*Exercise goal*. Reproduce each line of the entries that carries "adds".

[Data records]

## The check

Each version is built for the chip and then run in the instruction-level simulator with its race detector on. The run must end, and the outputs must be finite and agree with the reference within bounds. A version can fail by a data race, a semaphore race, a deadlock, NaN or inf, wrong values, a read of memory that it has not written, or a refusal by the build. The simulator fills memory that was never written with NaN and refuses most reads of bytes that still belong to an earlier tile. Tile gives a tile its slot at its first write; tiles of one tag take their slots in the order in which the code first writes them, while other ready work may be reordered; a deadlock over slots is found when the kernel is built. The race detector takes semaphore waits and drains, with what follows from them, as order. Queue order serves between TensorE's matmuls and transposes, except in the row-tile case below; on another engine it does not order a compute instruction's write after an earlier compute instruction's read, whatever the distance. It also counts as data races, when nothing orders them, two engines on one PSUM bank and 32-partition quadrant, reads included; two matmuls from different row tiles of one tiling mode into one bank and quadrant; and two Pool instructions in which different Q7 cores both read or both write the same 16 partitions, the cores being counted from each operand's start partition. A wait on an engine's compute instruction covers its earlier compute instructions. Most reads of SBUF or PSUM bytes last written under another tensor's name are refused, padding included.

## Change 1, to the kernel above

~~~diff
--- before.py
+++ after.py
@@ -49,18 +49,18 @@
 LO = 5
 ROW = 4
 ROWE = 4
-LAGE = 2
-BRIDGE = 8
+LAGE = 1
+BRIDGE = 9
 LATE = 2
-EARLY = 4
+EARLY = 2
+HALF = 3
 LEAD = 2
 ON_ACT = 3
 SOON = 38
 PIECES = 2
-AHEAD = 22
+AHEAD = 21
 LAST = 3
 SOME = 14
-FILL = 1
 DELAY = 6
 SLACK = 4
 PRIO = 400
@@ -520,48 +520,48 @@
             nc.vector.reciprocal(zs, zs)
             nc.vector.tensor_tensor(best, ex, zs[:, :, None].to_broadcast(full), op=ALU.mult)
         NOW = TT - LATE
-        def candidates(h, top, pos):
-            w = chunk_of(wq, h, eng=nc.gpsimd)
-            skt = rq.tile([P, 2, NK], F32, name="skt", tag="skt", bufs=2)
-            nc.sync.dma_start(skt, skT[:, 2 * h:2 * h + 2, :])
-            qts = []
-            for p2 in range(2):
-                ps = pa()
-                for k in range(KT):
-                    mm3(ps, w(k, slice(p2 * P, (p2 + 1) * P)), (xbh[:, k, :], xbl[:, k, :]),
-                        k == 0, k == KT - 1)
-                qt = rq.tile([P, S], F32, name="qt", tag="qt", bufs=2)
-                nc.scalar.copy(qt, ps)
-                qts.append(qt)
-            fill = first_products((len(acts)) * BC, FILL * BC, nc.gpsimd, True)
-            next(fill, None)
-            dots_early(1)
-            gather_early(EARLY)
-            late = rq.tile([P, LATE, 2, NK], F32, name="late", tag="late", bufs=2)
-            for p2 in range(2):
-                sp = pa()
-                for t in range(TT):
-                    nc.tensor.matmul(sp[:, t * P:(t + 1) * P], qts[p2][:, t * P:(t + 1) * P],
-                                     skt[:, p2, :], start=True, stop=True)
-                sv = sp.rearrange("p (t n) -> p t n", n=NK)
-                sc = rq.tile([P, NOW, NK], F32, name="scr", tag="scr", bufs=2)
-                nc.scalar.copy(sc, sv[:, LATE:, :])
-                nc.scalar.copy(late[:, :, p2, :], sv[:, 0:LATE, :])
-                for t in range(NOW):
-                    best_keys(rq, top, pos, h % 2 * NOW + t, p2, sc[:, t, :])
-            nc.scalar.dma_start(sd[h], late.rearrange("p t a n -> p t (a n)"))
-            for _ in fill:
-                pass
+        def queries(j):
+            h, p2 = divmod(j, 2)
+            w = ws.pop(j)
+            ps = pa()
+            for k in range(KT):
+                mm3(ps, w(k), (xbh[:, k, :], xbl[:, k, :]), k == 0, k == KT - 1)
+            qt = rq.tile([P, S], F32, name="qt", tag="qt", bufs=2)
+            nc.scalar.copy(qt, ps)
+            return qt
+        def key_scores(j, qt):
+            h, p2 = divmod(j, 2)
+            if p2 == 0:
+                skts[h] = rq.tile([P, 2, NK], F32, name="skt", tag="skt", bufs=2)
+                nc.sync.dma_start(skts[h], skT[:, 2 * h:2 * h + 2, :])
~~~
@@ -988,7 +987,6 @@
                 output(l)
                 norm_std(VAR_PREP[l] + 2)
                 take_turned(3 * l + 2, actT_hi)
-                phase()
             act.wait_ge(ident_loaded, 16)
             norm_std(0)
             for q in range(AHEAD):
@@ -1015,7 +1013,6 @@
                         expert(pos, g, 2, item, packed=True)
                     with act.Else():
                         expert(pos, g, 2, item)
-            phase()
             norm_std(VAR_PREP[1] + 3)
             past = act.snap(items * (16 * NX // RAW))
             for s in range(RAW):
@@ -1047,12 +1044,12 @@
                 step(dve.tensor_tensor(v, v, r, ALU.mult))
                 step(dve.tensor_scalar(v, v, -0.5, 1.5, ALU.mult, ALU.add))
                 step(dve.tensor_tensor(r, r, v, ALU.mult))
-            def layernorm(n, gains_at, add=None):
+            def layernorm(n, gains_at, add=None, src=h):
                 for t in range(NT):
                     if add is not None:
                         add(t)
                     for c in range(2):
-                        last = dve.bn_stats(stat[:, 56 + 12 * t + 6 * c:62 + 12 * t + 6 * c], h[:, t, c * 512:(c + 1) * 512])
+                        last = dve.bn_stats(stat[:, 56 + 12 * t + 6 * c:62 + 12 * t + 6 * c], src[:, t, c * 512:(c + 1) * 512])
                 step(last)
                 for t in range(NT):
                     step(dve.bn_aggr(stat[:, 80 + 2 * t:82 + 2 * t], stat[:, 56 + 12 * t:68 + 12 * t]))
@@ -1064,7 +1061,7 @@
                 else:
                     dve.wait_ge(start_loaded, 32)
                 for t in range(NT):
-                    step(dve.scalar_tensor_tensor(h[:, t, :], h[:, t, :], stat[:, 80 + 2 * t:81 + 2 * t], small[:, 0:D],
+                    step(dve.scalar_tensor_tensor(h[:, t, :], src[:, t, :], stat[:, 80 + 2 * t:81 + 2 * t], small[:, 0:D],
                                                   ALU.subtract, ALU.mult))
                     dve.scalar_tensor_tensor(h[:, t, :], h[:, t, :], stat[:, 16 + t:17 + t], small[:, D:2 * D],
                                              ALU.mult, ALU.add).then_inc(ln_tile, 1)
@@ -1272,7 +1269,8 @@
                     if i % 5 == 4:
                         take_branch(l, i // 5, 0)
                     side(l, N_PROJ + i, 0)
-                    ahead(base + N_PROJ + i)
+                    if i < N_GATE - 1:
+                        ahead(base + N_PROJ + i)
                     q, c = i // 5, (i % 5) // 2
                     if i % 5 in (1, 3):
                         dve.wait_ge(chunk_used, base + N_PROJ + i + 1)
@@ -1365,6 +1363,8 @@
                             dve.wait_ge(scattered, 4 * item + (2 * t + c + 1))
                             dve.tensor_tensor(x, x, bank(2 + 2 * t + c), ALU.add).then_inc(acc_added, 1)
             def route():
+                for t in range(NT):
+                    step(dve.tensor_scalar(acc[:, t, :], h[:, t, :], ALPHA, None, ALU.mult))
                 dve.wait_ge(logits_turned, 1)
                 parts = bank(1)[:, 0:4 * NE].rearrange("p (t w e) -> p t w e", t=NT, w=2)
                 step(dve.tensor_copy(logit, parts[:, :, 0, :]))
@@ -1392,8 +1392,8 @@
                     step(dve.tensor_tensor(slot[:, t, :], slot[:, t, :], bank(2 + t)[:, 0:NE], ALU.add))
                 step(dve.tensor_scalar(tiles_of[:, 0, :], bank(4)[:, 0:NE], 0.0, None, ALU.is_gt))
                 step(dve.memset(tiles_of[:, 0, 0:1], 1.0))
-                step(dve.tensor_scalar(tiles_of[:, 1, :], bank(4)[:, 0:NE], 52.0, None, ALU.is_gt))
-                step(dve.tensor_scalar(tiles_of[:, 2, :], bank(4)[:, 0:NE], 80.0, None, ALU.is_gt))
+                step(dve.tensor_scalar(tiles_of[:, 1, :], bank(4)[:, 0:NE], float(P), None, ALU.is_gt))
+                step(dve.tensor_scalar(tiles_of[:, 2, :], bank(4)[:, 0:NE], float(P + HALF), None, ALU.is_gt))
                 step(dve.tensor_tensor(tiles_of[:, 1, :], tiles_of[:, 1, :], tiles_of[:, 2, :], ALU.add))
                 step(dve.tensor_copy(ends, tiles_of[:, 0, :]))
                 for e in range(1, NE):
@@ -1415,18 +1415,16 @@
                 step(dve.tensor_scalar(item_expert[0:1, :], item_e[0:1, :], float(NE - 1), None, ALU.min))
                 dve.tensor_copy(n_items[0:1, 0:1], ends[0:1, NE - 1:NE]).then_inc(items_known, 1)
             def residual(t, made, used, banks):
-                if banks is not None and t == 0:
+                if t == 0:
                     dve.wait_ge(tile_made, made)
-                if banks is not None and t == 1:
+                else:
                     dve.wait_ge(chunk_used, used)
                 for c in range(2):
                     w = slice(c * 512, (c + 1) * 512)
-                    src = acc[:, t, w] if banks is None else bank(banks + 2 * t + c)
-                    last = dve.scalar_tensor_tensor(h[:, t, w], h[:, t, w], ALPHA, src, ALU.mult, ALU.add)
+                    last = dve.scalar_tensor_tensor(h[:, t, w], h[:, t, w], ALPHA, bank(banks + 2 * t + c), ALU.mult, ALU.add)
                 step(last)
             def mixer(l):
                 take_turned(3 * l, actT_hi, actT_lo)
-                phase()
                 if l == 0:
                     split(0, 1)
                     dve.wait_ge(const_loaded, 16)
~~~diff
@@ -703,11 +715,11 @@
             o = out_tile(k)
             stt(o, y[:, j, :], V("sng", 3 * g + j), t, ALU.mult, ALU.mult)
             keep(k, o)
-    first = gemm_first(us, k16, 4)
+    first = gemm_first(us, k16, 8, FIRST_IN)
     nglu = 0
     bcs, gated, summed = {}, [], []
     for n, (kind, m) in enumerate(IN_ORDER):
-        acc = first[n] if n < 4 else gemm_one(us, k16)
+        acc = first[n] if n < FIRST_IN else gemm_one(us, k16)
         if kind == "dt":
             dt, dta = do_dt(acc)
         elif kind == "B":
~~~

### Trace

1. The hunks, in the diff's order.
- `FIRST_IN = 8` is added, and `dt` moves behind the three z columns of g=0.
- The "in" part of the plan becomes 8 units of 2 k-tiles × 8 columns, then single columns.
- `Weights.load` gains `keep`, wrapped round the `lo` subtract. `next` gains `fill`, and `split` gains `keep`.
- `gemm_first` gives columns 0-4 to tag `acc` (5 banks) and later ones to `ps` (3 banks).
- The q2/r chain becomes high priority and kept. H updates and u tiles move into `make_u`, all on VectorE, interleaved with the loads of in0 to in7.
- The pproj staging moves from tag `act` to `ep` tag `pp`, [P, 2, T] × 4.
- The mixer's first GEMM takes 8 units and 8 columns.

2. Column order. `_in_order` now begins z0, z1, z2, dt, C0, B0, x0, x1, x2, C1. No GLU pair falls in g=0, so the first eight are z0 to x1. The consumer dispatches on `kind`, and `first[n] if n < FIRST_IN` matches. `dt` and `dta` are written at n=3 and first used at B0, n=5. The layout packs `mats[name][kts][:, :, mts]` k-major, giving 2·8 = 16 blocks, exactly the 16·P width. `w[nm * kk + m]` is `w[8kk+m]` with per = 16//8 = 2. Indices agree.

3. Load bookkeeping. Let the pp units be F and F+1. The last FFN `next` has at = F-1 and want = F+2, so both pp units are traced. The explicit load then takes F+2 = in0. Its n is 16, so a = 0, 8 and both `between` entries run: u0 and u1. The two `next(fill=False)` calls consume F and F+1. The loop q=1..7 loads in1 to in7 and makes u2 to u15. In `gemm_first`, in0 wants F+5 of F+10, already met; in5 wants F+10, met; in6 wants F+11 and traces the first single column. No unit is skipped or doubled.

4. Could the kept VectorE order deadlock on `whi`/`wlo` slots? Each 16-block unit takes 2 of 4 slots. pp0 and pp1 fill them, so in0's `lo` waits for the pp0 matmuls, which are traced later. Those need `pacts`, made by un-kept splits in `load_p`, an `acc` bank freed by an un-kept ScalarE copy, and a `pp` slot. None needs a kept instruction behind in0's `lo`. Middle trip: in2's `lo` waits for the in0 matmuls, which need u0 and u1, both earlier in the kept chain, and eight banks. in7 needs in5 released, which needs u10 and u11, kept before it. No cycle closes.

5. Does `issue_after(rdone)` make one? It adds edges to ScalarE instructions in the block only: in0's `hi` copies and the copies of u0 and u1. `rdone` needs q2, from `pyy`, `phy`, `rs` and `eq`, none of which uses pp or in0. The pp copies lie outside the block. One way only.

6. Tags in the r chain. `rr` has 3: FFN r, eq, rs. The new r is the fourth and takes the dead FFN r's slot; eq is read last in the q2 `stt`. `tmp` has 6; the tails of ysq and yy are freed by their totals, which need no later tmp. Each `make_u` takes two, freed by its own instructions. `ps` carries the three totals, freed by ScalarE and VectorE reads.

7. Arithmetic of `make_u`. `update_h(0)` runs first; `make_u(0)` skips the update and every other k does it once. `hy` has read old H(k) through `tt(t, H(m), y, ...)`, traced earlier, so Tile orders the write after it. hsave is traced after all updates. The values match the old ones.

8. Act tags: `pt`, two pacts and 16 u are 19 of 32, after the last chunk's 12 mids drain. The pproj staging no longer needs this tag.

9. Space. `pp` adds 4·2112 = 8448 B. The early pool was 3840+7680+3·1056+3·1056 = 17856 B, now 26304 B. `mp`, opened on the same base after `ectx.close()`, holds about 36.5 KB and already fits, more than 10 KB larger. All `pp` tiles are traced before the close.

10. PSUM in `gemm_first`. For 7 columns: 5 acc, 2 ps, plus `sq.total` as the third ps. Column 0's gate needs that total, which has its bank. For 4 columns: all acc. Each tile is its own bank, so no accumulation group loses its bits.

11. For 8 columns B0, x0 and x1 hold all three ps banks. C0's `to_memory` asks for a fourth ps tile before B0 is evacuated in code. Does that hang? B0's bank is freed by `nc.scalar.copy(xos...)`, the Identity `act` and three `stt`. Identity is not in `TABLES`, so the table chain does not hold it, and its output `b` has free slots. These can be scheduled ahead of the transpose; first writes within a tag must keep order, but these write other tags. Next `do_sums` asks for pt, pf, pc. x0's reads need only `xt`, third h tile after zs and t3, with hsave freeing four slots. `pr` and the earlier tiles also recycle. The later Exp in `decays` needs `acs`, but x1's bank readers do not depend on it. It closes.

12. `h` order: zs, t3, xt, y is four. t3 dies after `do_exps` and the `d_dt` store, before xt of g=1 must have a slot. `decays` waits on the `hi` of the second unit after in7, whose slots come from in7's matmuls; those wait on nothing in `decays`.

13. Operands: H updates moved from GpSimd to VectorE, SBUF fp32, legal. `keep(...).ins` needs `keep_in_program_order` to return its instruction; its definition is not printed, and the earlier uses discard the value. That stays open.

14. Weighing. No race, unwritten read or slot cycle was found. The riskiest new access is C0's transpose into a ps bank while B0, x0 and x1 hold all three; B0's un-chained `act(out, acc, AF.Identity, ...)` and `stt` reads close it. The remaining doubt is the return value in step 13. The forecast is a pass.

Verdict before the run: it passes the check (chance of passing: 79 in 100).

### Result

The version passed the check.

*Output below*.
5. Does `issue_after(rdone)` make one? It adds edges to ScalarE instructions in the block only: in0's `hi` copies and the copies of u0 and u1. `rdone` needs q2, from `pyy`, `phy`, `rs` and `eq`, none of which uses pp or in0. The pp copies lie outside the block. One way only.
9. Space. `pp` adds 4·2112 = 8448 B. The early pool was 3840+7680+3·1056+3·1056 = 17856 B, now 26304 B. `mp`, opened on the same base after `ectx.close()`, holds about 36.5 KB and already fits, more than 10 KB larger. All `pp` tiles are traced before the close.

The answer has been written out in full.